— What is required —
Set down exactly the lines below, starting at the one that contains "4. Producers of" and ending at the one that contains "No other allocation", with both of those lines included and nothing else.

— Given records —

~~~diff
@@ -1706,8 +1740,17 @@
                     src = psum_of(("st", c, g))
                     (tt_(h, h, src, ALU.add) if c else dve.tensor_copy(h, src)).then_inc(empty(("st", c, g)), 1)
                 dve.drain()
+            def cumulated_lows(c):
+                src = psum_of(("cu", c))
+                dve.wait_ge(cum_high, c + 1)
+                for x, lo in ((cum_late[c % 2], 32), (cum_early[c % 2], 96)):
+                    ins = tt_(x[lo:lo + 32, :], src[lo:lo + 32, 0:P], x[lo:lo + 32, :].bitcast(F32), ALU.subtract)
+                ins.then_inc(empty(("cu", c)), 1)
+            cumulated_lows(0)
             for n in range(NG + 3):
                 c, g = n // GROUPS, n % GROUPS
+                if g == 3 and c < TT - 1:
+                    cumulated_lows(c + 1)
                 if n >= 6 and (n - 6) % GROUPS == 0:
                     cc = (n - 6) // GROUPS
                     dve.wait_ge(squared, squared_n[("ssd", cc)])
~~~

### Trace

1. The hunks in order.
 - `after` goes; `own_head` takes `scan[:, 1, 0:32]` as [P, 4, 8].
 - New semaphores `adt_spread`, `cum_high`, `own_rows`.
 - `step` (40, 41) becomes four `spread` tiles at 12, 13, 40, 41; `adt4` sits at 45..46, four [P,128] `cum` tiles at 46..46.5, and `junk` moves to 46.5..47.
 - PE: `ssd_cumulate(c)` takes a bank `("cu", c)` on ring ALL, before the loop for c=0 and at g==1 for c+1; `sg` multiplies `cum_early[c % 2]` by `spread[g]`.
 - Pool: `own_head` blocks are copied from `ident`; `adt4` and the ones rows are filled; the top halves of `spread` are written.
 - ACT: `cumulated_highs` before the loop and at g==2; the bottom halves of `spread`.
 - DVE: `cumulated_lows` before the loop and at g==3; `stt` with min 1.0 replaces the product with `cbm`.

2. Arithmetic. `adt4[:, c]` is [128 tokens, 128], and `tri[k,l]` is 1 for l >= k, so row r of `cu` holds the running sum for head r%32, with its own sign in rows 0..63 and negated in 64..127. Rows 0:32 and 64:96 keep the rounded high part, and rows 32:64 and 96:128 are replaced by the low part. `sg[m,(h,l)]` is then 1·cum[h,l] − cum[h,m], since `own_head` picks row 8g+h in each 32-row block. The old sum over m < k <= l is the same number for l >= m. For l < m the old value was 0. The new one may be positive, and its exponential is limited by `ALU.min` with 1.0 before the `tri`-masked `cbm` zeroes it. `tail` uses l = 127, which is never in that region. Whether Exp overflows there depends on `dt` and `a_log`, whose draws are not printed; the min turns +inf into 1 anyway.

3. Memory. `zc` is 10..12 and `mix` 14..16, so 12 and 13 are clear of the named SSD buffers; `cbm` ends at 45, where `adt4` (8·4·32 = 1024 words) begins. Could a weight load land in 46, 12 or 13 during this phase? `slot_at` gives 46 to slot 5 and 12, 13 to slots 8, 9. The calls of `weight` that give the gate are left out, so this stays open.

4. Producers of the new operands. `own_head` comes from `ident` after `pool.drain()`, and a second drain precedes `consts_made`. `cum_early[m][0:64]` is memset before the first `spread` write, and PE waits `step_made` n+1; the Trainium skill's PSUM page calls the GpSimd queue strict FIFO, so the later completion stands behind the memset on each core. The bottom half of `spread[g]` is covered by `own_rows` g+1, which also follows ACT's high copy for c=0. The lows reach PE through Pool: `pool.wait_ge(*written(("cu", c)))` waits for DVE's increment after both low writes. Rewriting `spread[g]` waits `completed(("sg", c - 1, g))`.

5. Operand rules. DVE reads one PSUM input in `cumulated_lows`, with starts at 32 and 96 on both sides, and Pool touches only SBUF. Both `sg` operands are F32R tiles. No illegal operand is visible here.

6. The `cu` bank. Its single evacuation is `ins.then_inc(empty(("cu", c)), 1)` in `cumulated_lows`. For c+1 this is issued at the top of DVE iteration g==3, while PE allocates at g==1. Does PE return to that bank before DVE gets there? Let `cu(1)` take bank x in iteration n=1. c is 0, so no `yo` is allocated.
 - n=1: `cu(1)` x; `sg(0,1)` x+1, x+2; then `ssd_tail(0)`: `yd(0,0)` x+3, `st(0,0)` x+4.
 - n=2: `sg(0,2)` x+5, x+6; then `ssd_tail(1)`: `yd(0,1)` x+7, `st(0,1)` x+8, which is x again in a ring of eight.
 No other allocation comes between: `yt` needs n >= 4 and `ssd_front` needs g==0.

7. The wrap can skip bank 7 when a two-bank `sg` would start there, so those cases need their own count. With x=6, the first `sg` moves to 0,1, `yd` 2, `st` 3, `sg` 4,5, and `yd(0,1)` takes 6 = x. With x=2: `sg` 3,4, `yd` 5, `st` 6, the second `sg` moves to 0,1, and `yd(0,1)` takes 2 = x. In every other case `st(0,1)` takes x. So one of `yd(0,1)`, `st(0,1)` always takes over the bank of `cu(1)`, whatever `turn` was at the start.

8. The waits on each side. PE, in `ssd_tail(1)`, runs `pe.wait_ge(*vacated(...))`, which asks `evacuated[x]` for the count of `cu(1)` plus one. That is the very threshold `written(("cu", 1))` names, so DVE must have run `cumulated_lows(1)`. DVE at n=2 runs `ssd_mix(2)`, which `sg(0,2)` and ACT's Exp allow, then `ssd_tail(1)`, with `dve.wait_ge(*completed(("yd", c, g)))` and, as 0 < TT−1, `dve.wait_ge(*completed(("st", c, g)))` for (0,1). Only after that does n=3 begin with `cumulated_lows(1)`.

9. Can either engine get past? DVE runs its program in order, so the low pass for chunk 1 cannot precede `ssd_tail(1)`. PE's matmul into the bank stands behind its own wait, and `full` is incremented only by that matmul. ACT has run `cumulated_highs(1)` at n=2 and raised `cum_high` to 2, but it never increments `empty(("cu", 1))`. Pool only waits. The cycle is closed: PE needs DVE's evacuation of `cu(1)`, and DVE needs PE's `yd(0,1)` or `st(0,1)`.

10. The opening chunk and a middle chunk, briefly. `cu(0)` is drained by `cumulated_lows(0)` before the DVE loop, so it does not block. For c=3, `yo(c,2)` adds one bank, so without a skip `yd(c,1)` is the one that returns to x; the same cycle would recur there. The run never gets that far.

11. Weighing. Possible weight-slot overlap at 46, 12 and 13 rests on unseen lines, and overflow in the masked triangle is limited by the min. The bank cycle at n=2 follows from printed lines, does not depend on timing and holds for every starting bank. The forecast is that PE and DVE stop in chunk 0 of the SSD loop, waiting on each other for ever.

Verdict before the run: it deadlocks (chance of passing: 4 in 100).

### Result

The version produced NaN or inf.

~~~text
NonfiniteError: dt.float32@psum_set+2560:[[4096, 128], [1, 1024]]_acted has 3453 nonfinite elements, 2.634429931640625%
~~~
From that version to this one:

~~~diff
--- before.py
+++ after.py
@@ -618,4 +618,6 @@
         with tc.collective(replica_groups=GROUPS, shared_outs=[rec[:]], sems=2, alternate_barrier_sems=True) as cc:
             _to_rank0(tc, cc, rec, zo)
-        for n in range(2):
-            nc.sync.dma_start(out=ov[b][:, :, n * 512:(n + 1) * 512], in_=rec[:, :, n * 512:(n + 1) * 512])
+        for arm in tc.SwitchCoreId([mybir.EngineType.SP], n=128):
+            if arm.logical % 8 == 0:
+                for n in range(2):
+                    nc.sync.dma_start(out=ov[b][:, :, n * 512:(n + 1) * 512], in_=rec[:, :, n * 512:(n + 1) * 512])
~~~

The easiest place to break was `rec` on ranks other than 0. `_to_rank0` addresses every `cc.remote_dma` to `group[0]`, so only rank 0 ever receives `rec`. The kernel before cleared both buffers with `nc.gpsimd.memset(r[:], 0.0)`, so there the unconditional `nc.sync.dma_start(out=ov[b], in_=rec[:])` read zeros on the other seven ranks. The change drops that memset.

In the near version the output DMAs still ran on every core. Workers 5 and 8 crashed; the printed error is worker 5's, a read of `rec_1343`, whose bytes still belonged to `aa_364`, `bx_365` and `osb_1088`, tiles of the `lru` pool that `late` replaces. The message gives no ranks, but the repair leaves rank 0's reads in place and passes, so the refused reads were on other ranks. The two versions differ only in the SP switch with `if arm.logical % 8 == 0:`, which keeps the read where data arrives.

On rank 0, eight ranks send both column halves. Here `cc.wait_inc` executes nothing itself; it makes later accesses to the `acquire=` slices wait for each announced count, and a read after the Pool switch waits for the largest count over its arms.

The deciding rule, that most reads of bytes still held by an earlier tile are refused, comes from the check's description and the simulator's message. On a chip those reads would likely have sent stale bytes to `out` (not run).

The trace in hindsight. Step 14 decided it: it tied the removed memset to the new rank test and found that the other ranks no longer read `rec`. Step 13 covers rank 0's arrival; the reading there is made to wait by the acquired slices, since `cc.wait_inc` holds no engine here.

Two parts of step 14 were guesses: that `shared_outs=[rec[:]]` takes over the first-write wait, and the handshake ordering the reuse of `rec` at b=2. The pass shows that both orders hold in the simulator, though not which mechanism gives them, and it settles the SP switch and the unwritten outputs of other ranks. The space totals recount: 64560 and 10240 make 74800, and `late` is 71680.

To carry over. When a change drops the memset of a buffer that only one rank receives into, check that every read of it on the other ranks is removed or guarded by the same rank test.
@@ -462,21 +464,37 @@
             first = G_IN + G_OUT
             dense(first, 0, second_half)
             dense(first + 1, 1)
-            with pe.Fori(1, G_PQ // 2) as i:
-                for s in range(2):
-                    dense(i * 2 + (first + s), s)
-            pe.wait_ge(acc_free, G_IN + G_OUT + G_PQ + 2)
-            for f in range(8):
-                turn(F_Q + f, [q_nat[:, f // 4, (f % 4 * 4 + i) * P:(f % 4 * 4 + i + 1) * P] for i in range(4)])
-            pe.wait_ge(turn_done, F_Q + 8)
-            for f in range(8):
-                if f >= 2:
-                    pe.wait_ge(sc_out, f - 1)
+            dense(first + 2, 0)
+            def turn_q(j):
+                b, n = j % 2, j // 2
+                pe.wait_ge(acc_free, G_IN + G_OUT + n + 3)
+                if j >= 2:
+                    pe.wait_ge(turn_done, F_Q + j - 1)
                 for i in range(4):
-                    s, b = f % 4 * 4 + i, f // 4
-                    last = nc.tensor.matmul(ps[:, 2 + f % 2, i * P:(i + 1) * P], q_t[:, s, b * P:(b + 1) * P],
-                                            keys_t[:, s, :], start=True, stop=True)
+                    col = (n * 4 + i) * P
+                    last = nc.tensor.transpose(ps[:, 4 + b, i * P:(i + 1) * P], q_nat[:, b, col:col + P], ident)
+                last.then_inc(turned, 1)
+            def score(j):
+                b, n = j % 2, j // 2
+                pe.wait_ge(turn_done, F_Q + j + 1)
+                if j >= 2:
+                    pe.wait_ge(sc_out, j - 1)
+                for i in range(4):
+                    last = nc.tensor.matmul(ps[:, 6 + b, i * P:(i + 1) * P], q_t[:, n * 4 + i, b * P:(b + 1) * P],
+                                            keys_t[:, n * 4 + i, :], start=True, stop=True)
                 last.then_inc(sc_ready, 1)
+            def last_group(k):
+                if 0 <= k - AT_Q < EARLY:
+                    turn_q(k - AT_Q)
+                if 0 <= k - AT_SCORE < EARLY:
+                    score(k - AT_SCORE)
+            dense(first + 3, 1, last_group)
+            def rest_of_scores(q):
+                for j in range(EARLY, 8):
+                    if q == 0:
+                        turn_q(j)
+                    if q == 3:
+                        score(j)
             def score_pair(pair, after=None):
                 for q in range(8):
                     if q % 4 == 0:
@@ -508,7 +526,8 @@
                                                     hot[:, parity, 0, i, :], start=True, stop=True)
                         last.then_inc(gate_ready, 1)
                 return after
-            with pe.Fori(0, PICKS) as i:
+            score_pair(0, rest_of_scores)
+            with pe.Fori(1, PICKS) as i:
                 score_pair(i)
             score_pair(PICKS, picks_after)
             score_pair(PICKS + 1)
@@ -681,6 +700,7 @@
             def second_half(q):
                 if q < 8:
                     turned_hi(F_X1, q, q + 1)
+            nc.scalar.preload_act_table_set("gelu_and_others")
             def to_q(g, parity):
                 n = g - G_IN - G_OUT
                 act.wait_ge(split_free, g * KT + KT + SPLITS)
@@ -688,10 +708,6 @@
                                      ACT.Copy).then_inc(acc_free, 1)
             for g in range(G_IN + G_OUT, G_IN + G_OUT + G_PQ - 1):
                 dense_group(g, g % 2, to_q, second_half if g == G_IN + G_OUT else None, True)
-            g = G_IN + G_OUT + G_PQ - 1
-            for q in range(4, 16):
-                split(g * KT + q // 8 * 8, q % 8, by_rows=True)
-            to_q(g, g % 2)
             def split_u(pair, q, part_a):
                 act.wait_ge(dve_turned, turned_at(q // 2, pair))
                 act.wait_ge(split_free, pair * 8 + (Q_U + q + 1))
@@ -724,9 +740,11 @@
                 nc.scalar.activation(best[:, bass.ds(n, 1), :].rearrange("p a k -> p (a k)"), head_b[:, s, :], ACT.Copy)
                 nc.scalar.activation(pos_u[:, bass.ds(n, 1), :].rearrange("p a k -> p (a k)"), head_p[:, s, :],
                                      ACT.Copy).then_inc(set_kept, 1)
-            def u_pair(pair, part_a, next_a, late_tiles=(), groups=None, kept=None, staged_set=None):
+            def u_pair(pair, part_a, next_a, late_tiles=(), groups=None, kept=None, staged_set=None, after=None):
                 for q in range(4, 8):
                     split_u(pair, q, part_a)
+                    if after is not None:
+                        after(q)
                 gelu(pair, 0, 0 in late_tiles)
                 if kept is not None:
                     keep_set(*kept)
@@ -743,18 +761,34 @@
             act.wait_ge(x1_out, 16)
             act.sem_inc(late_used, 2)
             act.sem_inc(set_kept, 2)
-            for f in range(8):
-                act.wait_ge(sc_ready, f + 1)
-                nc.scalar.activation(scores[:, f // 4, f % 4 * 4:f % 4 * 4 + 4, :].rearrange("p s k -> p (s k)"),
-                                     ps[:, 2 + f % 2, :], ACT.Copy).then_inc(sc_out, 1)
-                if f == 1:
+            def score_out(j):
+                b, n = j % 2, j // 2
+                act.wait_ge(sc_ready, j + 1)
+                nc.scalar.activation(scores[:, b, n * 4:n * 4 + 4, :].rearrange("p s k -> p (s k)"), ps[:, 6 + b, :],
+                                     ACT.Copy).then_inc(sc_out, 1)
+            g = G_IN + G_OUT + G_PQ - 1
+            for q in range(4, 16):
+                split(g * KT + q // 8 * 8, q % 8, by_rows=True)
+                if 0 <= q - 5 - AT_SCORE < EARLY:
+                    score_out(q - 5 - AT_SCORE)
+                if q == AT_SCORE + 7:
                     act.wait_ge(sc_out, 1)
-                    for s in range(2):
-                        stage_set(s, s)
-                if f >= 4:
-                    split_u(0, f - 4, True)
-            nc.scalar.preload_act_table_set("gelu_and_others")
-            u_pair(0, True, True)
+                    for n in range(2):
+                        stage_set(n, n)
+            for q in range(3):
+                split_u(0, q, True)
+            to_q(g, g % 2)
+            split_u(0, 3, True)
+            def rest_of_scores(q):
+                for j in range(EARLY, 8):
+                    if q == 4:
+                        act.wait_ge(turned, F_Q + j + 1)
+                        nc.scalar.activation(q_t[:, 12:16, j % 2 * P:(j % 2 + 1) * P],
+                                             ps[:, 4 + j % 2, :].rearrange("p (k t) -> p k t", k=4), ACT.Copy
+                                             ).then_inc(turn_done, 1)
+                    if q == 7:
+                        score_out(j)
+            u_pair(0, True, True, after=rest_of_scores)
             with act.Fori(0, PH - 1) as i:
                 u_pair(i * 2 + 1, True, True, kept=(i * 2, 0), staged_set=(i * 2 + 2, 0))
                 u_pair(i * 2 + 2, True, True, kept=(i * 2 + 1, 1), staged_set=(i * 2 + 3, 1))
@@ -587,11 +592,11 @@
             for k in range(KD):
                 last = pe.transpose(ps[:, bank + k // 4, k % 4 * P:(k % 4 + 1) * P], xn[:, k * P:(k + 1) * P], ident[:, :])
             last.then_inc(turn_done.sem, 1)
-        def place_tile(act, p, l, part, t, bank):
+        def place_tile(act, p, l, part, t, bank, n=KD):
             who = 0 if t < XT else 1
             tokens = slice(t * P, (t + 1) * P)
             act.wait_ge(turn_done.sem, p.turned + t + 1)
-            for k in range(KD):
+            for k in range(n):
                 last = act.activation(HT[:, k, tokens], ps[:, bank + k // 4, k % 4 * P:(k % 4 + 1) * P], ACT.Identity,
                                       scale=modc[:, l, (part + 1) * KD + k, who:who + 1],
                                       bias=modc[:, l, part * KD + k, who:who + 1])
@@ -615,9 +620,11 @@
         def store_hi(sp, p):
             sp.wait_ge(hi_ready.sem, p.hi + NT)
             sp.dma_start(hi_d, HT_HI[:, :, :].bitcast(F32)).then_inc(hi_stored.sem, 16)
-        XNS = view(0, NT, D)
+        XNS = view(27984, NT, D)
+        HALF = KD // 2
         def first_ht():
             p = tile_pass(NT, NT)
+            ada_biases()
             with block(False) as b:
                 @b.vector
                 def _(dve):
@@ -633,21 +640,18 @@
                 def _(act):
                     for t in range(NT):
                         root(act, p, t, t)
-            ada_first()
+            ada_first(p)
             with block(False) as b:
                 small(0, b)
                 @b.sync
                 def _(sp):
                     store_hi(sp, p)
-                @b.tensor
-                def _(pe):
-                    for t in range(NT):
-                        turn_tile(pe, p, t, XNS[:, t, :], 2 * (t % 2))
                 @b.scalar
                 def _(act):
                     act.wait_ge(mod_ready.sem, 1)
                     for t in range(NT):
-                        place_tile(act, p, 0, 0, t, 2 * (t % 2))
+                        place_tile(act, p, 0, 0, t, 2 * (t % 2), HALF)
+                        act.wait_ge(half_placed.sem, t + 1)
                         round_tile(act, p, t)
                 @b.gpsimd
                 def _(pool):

— Answer area —
4. Producers of the new operands. `own_head` comes from `ident` after `pool.drain()`, and a second drain precedes `consts_made`. `cum_early[m][0:64]` is memset before the first `spread` write, and PE waits `step_made` n+1; the Trainium skill's PSUM page calls the GpSimd queue strict FIFO, so the later completion stands behind the memset on each core. The bottom half of `spread[g]` is covered by `own_rows` g+1, which also follows ACT's high copy for c=0. The lows reach PE through Pool: `pool.wait_ge(*written(("cu", c)))` waits for DVE's increment after both low writes. Rewriting `spread[g]` waits `completed(("sg", c - 1, g))`.

5. Operand rules. DVE reads one PSUM input in `cumulated_lows`, with starts at 32 and 96 on both sides, and Pool touches only SBUF. Both `sg` operands are F32R tiles. No illegal operand is visible here.

6. The `cu` bank. Its single evacuation is `ins.then_inc(empty(("cu", c)), 1)` in `cumulated_lows`. For c+1 this is issued at the top of DVE iteration g==3, while PE allocates at g==1. Does PE return to that bank before DVE gets there? Let `cu(1)` take bank x in iteration n=1. c is 0, so no `yo` is allocated.
 - n=1: `cu(1)` x; `sg(0,1)` x+1, x+2; then `ssd_tail(0)`: `yd(0,0)` x+3, `st(0,0)` x+4.
 - n=2: `sg(0,2)` x+5, x+6; then `ssd_tail(1)`: `yd(0,1)` x+7, `st(0,1)` x+8, which is x again in a ring of eight.
 No other allocation comes between: `yt` needs n >= 4 and `ssd_front` needs g==0.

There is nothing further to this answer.